Once the line containing "-1433,7 +1449,7 @@" is found in the records below, return it and each following line exactly, up to and including the line containing "(0, 2))[2 * h + pr]", and nothing else.

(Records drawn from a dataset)
══════════

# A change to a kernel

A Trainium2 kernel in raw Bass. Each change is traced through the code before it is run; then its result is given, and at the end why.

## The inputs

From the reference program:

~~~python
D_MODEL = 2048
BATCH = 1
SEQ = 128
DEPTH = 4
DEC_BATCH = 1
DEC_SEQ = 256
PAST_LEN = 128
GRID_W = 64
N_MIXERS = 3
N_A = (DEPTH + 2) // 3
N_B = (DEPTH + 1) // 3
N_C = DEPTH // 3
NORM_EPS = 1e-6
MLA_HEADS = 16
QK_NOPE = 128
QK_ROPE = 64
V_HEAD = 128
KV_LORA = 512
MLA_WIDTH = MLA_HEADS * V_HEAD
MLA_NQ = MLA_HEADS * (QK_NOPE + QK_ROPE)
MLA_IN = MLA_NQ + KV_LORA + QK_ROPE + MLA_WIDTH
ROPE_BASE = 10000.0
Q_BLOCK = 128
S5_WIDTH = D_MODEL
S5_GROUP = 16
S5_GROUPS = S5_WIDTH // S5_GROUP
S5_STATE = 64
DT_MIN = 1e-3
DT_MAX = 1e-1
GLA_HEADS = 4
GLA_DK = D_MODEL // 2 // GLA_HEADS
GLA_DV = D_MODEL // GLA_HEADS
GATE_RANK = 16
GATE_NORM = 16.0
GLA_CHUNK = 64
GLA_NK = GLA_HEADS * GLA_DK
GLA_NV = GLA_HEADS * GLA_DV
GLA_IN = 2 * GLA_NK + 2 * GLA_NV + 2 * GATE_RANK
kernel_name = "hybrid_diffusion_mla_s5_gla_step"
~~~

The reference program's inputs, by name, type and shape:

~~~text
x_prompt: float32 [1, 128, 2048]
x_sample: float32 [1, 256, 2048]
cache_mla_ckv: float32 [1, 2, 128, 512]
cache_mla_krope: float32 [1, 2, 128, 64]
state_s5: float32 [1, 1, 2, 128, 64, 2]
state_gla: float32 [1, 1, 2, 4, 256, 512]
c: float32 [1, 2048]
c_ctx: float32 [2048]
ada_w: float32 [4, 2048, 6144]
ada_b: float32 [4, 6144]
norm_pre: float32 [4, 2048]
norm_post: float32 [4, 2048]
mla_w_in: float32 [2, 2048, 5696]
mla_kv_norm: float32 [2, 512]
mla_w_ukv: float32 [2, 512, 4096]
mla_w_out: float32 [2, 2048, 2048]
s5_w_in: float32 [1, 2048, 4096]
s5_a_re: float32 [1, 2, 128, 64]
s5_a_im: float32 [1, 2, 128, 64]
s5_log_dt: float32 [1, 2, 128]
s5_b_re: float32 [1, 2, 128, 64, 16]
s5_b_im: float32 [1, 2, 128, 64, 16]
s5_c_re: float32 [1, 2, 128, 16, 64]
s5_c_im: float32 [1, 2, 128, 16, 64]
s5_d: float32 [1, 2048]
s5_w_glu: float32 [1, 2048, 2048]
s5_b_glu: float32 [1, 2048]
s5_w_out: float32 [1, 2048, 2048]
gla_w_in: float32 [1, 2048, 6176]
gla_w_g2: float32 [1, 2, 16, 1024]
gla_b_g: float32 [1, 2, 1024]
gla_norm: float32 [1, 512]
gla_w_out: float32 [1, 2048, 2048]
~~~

══════════

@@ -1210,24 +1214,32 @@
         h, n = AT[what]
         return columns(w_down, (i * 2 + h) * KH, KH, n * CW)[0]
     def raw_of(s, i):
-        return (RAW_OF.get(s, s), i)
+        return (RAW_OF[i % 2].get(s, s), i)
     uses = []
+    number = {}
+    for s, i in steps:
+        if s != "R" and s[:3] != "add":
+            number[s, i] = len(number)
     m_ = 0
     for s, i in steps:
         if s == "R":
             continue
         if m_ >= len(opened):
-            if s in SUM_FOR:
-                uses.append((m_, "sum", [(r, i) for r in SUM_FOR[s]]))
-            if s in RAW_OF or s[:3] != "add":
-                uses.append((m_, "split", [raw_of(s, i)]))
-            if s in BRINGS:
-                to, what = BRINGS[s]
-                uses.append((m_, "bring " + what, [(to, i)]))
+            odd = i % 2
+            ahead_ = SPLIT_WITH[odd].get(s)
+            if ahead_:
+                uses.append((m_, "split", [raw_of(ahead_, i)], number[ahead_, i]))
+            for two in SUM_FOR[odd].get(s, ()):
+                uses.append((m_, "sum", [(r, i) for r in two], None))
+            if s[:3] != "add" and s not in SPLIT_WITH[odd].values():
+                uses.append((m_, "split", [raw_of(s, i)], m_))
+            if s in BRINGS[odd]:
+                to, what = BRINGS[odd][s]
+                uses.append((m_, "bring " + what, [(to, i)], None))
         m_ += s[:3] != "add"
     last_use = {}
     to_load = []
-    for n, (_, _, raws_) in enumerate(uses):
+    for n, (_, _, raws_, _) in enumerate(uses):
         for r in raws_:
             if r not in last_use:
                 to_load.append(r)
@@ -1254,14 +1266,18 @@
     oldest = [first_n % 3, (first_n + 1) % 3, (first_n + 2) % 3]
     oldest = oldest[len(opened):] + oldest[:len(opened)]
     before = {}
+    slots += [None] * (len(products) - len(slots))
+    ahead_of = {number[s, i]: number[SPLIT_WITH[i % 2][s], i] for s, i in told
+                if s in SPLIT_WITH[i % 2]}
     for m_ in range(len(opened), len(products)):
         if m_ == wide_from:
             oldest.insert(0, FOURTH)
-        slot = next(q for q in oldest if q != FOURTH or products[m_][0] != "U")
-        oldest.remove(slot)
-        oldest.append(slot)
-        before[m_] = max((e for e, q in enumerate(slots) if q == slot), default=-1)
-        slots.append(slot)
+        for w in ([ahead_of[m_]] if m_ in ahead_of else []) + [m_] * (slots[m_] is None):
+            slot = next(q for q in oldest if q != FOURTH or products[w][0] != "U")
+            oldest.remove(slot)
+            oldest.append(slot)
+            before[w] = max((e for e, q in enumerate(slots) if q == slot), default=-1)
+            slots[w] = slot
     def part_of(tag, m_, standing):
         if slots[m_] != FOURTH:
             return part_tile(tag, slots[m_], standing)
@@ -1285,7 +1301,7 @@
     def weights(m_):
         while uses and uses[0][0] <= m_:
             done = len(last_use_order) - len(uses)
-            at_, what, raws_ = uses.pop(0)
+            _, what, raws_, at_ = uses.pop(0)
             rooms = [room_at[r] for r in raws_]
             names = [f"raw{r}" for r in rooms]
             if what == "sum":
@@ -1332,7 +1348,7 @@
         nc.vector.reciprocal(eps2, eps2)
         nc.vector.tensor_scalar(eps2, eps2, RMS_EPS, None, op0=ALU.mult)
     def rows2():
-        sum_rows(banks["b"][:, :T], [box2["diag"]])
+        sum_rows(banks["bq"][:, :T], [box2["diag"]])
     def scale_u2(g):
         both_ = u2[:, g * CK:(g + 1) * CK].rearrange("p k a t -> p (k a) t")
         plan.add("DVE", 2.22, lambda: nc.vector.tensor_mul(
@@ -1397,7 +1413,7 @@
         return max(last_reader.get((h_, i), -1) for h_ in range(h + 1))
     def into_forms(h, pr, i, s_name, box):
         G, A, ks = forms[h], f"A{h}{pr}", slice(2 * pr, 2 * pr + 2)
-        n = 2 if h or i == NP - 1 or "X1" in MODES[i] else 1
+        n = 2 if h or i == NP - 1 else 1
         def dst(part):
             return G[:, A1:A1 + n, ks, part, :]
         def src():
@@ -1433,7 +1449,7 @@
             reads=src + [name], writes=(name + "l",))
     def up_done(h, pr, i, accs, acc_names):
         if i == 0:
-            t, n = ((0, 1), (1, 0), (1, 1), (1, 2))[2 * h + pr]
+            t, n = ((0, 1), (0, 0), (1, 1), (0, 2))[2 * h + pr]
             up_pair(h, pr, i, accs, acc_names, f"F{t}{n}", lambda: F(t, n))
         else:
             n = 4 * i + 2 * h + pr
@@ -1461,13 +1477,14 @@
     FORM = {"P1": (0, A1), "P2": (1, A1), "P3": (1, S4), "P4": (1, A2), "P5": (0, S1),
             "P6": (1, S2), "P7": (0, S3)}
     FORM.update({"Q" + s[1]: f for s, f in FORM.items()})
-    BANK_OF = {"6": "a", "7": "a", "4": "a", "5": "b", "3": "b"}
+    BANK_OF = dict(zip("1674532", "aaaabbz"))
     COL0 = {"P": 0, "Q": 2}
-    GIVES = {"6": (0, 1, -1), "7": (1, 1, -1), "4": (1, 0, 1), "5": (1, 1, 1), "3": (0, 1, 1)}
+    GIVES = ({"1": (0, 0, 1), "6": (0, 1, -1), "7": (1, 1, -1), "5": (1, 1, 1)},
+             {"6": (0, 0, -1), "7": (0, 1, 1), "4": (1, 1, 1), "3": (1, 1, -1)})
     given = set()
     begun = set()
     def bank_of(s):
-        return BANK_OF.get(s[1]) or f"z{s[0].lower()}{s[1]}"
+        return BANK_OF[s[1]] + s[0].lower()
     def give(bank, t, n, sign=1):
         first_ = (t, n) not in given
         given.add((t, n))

══════════

§ **TASK RESULT**:
@@ -1433,7 +1449,7 @@
             reads=src + [name], writes=(name + "l",))
     def up_done(h, pr, i, accs, acc_names):
         if i == 0:
-            t, n = ((0, 1), (1, 0), (1, 1), (1, 2))[2 * h + pr]
+            t, n = ((0, 1), (0, 0), (1, 1), (0, 2))[2 * h + pr]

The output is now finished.